• What is expected: Among the entries below, find the lines with "passing" and copy them.

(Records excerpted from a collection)
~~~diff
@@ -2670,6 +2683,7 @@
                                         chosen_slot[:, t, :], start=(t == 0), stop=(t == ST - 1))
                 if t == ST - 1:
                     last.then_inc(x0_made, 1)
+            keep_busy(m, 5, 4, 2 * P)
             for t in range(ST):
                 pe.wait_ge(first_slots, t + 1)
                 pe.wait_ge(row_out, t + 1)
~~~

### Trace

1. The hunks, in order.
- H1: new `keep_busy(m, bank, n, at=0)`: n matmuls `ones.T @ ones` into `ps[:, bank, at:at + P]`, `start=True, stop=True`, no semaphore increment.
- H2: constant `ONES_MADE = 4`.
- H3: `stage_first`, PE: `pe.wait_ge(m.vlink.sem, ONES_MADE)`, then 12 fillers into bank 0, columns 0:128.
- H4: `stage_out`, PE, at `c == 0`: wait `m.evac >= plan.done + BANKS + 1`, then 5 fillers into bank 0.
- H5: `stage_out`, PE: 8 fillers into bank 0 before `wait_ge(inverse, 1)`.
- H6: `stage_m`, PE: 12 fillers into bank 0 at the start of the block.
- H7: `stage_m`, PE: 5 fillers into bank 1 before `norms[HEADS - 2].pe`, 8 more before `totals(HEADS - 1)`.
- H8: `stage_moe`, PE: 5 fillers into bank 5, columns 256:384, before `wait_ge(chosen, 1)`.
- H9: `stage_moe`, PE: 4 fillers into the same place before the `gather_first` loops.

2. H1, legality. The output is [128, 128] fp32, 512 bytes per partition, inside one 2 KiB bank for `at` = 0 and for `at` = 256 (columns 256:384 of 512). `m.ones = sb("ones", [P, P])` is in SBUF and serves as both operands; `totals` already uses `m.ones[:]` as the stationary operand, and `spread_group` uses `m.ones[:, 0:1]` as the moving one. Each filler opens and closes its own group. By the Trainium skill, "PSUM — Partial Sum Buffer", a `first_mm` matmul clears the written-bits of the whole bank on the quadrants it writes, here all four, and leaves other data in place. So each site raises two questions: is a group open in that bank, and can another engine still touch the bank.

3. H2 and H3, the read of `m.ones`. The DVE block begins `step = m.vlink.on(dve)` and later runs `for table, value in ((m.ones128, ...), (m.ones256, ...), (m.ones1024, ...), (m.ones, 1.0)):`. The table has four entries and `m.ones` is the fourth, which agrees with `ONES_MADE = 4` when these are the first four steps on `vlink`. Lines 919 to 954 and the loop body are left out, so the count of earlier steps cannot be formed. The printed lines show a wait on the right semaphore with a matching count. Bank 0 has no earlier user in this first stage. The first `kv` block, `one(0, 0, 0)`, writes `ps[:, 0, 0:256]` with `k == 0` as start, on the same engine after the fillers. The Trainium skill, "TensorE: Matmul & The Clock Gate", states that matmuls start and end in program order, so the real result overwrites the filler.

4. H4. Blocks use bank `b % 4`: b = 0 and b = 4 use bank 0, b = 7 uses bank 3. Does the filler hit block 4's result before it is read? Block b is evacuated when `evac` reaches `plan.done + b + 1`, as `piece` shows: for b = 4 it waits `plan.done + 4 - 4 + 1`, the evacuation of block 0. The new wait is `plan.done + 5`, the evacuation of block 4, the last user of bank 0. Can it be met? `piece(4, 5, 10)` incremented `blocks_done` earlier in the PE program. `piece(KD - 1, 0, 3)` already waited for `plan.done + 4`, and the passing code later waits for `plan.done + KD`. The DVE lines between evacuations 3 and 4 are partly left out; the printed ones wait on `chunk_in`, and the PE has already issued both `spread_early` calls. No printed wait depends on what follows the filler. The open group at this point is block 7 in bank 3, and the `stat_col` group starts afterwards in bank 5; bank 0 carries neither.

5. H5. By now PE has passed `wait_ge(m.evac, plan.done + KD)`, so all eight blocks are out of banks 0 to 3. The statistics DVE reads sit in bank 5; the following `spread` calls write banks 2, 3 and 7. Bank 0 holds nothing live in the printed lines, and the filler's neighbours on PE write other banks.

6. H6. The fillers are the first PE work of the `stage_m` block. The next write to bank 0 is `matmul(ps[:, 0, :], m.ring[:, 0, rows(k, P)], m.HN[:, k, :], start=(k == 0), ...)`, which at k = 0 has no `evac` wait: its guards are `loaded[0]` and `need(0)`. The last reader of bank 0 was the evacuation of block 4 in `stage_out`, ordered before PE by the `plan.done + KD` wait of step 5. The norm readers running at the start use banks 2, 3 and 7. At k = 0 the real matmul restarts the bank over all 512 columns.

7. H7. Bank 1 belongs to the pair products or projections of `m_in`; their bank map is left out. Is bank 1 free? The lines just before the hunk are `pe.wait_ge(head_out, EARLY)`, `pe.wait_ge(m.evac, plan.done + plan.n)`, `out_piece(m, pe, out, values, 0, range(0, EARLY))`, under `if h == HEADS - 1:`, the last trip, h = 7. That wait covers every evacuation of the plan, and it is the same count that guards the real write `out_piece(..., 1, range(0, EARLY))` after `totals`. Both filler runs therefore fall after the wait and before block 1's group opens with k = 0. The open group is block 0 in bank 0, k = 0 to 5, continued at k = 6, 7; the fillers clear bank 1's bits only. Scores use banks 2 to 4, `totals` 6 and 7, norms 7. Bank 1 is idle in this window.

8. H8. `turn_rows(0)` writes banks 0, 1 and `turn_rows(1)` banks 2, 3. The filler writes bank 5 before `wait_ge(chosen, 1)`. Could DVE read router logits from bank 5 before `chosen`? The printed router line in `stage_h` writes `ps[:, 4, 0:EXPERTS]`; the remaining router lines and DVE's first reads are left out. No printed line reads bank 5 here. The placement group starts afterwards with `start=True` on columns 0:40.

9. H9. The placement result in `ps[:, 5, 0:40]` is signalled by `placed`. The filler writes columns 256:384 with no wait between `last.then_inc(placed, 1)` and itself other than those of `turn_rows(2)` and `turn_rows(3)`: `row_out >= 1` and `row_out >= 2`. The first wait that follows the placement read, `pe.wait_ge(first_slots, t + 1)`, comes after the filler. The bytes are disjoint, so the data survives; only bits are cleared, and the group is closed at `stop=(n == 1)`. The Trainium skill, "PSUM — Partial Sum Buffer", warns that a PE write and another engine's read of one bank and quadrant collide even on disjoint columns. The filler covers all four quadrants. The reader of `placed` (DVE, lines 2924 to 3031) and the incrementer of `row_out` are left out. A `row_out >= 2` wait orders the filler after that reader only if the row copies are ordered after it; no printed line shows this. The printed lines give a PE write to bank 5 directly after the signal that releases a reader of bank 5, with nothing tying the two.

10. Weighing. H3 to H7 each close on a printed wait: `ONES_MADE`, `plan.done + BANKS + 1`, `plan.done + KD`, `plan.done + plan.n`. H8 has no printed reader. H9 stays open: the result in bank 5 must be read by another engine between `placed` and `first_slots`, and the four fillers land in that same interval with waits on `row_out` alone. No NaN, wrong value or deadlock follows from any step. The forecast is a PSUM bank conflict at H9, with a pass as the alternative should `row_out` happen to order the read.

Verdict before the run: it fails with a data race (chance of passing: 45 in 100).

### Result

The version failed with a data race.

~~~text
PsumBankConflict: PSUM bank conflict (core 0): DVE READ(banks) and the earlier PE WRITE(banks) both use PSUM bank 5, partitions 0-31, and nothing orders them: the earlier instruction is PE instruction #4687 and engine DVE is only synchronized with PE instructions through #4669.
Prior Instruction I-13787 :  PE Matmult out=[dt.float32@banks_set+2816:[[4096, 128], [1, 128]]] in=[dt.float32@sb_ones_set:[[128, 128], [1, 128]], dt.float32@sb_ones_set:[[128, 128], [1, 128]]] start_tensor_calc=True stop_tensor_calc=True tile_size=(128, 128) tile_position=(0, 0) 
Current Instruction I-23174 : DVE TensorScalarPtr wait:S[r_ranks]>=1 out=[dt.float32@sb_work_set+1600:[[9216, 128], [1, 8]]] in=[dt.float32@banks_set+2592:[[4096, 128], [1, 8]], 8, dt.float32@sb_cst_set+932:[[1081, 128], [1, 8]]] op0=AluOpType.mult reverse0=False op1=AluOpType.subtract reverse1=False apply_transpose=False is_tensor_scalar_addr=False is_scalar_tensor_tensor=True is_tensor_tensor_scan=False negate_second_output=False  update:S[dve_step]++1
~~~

• Solution for this task:
4. H4. Blocks use bank `b % 4`: b = 0 and b = 4 use bank 0, b = 7 uses bank 3. Does the filler hit block 4's result before it is read? Block b is evacuated when `evac` reaches `plan.done + b + 1`, as `piece` shows: for b = 4 it waits `plan.done + 4 - 4 + 1`, the evacuation of block 0. The new wait is `plan.done + 5`, the evacuation of block 4, the last user of bank 0. Can it be met? `piece(4, 5, 10)` incremented `blocks_done` earlier in the PE program. `piece(KD - 1, 0, 3)` already waited for `plan.done + 4`, and the passing code later waits for `plan.done + KD`. The DVE lines between evacuations 3 and 4 are partly left out; the printed ones wait on `chunk_in`, and the PE has already issued both `spread_early` calls. No printed wait depends on what follows the filler. The open group at this point is block 7 in bank 3, and the `stat_col` group starts afterwards in bank 5; bank 0 carries neither.
Verdict before the run: it fails with a data race (chance of passing: 45 in 100).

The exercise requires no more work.